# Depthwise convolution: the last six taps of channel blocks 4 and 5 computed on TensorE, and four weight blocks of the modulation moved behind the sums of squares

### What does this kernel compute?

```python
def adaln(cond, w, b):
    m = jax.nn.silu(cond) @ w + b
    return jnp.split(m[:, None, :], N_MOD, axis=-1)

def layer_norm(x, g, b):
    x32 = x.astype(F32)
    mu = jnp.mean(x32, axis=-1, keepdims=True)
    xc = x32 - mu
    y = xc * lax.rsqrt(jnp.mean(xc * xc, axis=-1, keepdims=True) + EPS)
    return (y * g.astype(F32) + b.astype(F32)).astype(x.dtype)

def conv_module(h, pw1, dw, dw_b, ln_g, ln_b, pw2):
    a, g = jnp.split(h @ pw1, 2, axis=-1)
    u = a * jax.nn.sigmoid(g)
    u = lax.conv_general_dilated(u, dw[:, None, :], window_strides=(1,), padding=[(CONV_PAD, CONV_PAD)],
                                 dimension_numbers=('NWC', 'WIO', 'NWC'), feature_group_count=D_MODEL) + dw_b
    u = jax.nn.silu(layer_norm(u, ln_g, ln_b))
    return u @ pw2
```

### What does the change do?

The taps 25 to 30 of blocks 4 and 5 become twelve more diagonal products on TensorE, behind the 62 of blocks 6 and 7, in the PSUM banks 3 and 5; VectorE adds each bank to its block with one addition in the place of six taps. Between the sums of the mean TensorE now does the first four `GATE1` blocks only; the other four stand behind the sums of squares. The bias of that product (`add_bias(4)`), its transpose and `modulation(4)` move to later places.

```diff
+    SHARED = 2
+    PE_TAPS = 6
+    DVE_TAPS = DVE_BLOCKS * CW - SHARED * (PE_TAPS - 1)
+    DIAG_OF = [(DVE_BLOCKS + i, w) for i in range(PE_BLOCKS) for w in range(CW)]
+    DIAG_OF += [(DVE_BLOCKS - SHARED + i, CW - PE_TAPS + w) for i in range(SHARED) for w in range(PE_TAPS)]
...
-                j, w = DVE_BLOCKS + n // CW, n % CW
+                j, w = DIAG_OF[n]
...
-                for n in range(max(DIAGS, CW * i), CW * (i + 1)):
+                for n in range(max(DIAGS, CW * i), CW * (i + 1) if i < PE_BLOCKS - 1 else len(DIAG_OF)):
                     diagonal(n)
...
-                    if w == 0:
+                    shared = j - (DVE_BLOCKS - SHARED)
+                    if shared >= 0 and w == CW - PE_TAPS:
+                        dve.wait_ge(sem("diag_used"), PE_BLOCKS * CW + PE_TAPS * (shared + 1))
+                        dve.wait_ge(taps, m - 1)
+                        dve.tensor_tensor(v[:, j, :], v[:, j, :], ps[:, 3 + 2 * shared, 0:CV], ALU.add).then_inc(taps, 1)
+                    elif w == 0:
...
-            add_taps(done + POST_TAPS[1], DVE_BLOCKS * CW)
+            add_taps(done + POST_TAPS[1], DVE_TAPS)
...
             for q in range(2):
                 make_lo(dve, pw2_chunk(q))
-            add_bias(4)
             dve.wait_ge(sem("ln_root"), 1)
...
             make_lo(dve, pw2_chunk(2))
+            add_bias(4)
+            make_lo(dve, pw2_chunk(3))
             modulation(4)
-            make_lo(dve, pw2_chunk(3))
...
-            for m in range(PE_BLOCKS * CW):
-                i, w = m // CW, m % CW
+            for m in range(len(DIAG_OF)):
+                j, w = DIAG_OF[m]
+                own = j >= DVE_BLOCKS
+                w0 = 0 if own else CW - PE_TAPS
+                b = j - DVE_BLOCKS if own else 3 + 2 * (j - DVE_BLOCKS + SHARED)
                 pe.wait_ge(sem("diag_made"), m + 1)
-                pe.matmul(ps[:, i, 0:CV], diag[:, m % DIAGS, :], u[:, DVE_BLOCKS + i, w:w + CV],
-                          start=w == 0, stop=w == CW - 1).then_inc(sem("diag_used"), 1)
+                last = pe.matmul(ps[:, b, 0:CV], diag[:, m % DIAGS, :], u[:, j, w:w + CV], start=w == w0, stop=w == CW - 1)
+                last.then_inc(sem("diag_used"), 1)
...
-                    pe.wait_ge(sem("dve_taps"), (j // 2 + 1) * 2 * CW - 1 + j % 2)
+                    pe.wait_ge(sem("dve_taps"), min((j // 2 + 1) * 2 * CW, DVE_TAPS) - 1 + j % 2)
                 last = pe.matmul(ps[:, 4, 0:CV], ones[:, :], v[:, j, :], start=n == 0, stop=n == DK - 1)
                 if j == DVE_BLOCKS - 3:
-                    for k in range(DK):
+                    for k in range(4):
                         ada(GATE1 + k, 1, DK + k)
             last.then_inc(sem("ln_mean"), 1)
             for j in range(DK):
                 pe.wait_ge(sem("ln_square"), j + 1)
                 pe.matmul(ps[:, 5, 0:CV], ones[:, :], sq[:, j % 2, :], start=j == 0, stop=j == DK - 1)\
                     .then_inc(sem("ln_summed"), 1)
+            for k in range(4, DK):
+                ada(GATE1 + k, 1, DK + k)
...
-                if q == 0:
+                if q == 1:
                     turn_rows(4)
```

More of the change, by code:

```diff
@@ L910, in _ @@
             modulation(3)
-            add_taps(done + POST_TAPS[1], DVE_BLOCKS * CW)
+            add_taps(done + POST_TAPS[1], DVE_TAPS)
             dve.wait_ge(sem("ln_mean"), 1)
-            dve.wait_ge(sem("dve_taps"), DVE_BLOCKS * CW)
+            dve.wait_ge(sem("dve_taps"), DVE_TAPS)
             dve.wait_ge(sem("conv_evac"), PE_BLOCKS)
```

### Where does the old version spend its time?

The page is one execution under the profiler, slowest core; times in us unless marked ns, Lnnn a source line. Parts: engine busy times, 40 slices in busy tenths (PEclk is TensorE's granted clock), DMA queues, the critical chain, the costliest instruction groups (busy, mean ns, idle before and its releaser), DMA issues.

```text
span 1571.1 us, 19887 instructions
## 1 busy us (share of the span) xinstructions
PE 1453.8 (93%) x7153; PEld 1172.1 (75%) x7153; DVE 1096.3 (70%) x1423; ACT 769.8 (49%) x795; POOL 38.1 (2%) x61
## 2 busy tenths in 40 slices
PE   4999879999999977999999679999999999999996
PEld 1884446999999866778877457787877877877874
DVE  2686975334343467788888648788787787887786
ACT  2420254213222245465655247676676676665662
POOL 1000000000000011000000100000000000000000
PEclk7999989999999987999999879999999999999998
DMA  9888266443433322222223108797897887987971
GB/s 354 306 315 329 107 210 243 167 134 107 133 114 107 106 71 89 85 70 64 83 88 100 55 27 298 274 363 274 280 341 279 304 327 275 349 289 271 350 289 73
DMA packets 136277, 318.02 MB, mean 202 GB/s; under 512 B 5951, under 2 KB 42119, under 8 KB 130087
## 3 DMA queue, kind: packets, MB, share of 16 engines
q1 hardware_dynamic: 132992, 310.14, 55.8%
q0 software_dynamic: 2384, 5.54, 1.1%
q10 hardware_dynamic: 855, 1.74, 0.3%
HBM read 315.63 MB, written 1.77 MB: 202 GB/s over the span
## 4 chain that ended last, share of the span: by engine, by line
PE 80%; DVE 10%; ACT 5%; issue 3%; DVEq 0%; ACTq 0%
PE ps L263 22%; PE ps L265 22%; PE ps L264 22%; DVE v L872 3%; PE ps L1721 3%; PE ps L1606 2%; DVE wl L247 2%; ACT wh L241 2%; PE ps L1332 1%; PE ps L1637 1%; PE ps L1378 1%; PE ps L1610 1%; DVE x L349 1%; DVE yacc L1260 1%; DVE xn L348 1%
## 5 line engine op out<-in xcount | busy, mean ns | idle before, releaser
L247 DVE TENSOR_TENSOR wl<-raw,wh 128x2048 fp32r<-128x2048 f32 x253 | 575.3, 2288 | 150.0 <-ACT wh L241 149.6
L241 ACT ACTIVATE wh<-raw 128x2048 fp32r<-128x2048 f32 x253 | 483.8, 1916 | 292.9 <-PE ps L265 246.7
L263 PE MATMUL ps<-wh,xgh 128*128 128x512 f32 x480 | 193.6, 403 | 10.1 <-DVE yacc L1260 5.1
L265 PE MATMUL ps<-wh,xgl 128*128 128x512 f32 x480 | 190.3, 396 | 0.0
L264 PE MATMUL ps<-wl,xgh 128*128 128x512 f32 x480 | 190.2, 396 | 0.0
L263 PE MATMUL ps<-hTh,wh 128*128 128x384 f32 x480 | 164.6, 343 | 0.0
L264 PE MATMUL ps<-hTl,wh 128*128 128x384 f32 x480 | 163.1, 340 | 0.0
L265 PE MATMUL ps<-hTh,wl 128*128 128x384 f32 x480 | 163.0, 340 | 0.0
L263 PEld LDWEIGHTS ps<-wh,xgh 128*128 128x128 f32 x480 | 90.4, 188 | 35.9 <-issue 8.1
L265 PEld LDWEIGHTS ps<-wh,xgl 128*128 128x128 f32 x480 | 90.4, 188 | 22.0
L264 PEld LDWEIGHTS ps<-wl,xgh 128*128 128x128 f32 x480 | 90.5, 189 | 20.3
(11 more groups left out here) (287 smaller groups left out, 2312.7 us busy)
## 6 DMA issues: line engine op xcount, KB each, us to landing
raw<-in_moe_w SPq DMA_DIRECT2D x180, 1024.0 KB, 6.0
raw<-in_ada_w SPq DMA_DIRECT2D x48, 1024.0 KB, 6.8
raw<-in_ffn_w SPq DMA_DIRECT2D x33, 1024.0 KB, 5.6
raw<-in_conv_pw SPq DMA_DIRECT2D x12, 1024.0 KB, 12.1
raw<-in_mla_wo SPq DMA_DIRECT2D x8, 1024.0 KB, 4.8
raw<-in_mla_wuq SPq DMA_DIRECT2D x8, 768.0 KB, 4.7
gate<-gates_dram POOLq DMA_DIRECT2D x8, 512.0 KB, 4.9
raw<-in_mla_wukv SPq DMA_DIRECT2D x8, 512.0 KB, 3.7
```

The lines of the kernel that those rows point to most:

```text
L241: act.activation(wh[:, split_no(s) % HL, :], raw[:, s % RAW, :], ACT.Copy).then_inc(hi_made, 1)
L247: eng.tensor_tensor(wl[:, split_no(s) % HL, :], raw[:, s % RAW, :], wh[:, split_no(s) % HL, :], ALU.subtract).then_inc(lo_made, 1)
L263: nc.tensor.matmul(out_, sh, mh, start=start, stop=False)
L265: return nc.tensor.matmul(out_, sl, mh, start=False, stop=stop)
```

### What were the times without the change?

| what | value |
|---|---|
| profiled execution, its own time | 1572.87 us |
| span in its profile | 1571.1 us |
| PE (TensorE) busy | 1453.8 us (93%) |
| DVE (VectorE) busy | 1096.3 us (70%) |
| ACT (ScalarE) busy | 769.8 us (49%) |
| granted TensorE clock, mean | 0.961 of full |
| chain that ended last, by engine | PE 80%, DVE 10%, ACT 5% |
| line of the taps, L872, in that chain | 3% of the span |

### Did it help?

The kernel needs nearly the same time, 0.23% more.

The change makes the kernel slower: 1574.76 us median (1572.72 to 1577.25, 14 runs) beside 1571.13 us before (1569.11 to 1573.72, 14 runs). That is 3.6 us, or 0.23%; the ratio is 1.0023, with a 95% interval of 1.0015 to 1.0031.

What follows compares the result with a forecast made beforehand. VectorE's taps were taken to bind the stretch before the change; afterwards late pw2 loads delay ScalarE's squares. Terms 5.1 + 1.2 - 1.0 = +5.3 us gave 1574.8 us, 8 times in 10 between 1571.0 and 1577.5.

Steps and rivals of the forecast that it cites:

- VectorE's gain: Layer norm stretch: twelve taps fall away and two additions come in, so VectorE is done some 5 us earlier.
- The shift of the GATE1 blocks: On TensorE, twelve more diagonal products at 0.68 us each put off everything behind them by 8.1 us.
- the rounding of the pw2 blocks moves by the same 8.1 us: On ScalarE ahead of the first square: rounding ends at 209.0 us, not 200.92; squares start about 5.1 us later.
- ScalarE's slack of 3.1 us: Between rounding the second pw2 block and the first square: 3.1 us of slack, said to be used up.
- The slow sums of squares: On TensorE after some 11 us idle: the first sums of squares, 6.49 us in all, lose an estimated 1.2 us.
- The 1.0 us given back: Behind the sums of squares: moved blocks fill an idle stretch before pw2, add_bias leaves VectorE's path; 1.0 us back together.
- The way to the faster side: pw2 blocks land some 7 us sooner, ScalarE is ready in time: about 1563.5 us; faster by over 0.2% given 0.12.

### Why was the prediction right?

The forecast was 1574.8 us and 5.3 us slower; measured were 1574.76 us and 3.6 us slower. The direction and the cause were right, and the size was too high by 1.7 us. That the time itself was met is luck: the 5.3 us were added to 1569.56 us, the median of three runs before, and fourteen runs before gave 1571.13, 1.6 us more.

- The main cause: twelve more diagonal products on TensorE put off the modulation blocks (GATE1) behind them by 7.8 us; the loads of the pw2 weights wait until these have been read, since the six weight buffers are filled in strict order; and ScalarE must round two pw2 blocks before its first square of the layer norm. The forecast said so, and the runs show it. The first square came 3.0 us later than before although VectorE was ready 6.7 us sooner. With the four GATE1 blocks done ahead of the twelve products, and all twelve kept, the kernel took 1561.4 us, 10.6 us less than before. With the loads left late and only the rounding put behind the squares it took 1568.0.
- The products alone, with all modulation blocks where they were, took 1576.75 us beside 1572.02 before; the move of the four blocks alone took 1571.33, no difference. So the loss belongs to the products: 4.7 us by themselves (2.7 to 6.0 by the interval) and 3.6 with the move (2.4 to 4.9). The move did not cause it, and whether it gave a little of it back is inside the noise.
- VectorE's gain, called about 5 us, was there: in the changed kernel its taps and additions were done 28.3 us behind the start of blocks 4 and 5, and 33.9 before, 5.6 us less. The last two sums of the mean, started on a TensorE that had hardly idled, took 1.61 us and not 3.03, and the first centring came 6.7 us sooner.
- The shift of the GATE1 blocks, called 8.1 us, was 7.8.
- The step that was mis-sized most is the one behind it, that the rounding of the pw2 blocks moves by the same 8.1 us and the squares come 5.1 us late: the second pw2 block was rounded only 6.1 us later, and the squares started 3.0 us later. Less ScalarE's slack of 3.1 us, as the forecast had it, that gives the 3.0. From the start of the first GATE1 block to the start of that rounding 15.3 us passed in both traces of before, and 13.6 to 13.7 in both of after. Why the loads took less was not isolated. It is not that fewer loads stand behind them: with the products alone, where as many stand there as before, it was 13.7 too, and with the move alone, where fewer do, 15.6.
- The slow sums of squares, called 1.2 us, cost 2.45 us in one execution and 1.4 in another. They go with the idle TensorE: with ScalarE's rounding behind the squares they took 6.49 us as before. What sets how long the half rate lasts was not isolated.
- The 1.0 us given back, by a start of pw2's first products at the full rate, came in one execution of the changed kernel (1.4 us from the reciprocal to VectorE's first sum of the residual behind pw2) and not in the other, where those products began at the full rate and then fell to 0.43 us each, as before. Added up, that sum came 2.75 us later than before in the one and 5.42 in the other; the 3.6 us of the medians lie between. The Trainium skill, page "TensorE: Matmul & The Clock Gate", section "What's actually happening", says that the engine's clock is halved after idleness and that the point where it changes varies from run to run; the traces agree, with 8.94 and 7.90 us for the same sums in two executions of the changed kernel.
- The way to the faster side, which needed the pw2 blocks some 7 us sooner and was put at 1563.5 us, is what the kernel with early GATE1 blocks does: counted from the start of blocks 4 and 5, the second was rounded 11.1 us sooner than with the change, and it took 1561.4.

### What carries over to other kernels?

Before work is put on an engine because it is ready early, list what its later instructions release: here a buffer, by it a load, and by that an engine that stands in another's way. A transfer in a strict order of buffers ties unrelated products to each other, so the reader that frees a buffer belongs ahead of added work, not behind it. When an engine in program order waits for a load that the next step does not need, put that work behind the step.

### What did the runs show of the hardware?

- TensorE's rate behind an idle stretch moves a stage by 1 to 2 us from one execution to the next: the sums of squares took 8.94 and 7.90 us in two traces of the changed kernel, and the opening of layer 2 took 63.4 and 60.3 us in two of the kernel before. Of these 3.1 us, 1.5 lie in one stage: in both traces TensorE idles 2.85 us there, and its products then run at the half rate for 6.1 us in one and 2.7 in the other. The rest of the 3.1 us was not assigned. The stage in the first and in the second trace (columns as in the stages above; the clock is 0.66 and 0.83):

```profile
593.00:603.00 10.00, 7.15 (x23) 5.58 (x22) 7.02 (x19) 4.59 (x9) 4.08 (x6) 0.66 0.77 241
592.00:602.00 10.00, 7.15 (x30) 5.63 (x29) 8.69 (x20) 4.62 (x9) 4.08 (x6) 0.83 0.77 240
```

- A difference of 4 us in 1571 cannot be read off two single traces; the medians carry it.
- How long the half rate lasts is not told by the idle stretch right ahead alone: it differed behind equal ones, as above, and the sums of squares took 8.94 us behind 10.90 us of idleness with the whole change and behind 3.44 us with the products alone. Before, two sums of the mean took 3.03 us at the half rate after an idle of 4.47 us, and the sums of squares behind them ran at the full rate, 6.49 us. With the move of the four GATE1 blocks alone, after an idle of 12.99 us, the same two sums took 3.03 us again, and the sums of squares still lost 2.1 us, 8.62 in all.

================

◆ What you need to do ◆
Read the lines above. Gather those in which the string "packets" is found.

◆ Answer to this exercise ◆
DMA packets 136277, 318.02 MB, mean 202 GB/s; under 512 B 5951, under 2 KB 42119, under 8 KB 130087
## 3 DMA queue, kind: packets, MB, share of 16 engines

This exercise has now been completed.